■ Problem requirements
Transcribe every record in full, keeping it exactly the same.

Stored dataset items

↓

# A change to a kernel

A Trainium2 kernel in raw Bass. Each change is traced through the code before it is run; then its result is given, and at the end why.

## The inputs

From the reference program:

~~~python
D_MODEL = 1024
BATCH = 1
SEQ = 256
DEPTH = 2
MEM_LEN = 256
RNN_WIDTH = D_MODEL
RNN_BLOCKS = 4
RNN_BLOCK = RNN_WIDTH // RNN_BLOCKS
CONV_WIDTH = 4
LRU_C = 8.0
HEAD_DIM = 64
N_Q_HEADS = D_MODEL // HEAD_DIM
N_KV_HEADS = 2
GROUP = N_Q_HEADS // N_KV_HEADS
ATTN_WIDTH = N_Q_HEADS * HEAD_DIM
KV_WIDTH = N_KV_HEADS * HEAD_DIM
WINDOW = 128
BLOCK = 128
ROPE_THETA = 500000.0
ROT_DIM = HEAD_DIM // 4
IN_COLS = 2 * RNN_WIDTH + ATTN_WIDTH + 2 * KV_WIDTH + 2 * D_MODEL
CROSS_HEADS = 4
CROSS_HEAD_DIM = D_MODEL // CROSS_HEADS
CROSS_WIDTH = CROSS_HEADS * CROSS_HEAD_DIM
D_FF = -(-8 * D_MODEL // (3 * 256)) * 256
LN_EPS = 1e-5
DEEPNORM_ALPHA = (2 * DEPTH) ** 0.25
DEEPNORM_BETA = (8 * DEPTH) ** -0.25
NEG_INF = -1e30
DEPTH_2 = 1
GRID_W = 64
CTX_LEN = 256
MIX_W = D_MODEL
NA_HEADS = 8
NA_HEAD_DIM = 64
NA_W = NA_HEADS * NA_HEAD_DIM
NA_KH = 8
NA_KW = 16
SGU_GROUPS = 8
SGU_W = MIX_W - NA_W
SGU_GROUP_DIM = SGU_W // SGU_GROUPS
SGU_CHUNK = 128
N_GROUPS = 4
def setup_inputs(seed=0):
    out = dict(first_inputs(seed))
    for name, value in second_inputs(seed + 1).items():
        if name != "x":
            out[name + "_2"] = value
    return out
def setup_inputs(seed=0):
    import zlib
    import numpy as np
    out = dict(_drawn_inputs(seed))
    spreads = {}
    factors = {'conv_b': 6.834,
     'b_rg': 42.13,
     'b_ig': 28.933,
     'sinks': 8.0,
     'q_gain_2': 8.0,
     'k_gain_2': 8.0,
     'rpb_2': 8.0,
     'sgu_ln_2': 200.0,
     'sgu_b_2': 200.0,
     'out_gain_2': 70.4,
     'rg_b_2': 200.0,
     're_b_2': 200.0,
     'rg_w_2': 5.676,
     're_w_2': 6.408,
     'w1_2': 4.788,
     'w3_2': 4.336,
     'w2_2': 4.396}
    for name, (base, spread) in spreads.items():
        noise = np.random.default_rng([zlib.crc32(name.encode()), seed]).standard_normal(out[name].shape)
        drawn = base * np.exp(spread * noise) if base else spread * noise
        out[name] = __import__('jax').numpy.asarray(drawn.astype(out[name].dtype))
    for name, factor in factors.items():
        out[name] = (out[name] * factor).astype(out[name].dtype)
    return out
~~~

↑

■ Response area
# A change to a kernel

A Trainium2 kernel in raw Bass. Each change is traced through the code before it is run; then its result is given, and at the end why.

## The inputs

From the reference program:

~~~python
D_MODEL = 1024
BATCH = 1
SEQ = 256
DEPTH = 2
MEM_LEN = 256
RNN_WIDTH = D_MODEL
RNN_BLOCKS = 4
RNN_BLOCK = RNN_WIDTH // RNN_BLOCKS
CONV_WIDTH = 4
LRU_C = 8.0
HEAD_DIM = 64
N_Q_HEADS = D_MODEL // HEAD_DIM
N_KV_HEADS = 2
GROUP = N_Q_HEADS // N_KV_HEADS
ATTN_WIDTH = N_Q_HEADS * HEAD_DIM
KV_WIDTH = N_KV_HEADS * HEAD_DIM
WINDOW = 128
BLOCK = 128
ROPE_THETA = 500000.0
ROT_DIM = HEAD_DIM // 4
IN_COLS = 2 * RNN_WIDTH + ATTN_WIDTH + 2 * KV_WIDTH + 2 * D_MODEL
CROSS_HEADS = 4
CROSS_HEAD_DIM = D_MODEL // CROSS_HEADS
CROSS_WIDTH = CROSS_HEADS * CROSS_HEAD_DIM
D_FF = -(-8 * D_MODEL // (3 * 256)) * 256
LN_EPS = 1e-5
DEEPNORM_ALPHA = (2 * DEPTH) ** 0.25
DEEPNORM_BETA = (8 * DEPTH) ** -0.25
NEG_INF = -1e30
DEPTH_2 = 1
GRID_W = 64
CTX_LEN = 256
MIX_W = D_MODEL
NA_HEADS = 8
NA_HEAD_DIM = 64
NA_W = NA_HEADS * NA_HEAD_DIM
NA_KH = 8
NA_KW = 16
SGU_GROUPS = 8
SGU_W = MIX_W - NA_W
SGU_GROUP_DIM = SGU_W // SGU_GROUPS
SGU_CHUNK = 128
N_GROUPS = 4
def setup_inputs(seed=0):
    out = dict(first_inputs(seed))
    for name, value in second_inputs(seed + 1).items():
        if name != "x":
            out[name + "_2"] = value
    return out
def setup_inputs(seed=0):
    import zlib
    import numpy as np
    out = dict(_drawn_inputs(seed))
    spreads = {}
    factors = {'conv_b': 6.834,
     'b_rg': 42.13,
     'b_ig': 28.933,
     'sinks': 8.0,
     'q_gain_2': 8.0,
     'k_gain_2': 8.0,
     'rpb_2': 8.0,
     'sgu_ln_2': 200.0,
     'sgu_b_2': 200.0,
     'out_gain_2': 70.4,
     'rg_b_2': 200.0,
     're_b_2': 200.0,
     'rg_w_2': 5.676,
     're_w_2': 6.408,
     'w1_2': 4.788,
     'w3_2': 4.336,
     'w2_2': 4.396}
    for name, (base, spread) in spreads.items():
        noise = np.random.default_rng([zlib.crc32(name.encode()), seed]).standard_normal(out[name].shape)
        drawn = base * np.exp(spread * noise) if base else spread * noise
        out[name] = __import__('jax').numpy.asarray(drawn.astype(out[name].dtype))
    for name, factor in factors.items():
        out[name] = (out[name] * factor).astype(out[name].dtype)
    return out
~~~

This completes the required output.